* _Work to complete_:
Compute how many lines in the records below contain the string "numpy" and give that number without other output.

----- Exercise data -----

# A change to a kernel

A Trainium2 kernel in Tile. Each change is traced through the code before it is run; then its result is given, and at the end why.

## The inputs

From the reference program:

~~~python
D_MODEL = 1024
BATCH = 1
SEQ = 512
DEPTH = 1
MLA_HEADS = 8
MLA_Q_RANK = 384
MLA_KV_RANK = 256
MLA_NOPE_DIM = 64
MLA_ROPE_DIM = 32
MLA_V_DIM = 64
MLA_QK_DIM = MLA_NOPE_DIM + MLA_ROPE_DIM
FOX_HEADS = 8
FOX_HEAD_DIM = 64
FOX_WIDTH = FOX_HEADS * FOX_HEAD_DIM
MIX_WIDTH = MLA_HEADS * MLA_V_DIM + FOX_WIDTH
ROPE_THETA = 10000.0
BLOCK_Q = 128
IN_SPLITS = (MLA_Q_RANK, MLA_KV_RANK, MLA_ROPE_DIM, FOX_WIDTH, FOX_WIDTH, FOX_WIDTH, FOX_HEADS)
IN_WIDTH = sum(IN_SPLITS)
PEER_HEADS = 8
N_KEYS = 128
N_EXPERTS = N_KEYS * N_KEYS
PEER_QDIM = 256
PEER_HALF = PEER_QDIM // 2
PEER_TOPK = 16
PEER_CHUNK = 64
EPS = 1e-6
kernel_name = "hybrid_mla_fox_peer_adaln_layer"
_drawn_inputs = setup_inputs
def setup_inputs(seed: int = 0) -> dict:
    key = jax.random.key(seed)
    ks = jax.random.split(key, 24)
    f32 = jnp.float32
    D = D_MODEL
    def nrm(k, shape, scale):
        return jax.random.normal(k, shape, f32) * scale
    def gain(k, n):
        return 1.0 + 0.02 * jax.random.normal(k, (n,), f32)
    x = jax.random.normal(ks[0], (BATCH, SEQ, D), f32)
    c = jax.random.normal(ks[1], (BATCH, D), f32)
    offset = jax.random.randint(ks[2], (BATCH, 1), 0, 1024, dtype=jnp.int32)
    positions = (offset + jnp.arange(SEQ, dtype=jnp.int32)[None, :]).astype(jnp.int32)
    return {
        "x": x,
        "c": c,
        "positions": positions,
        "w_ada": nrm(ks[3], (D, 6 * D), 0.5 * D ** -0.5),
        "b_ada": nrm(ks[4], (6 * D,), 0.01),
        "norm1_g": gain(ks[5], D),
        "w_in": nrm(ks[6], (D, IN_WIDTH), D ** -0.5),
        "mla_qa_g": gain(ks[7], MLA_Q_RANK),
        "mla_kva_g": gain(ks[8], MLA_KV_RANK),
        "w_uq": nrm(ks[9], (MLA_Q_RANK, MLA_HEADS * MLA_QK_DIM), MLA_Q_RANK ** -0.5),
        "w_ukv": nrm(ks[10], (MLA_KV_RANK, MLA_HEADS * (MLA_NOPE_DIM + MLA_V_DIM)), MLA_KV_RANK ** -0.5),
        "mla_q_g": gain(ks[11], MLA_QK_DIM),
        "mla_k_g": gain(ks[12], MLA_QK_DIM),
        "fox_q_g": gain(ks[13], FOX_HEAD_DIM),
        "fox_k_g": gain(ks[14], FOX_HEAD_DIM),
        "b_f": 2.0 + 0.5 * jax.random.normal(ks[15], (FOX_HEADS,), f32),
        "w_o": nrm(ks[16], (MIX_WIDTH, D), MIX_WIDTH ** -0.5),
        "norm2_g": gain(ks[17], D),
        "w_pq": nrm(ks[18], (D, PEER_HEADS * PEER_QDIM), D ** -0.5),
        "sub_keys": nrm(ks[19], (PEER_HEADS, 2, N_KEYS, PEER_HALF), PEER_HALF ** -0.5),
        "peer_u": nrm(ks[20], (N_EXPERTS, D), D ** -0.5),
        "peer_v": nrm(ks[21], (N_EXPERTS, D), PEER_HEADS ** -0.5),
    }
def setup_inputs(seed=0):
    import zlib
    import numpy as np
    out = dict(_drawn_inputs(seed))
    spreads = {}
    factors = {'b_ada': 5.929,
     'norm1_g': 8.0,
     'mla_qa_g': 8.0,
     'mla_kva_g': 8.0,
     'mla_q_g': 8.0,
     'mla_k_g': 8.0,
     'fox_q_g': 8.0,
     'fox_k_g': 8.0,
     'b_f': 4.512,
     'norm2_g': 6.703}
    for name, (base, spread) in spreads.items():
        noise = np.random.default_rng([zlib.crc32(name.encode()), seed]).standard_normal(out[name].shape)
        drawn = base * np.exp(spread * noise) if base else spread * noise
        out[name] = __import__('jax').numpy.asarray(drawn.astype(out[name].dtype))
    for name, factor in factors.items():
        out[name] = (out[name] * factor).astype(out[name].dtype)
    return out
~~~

-----

* _Result of this task_:
2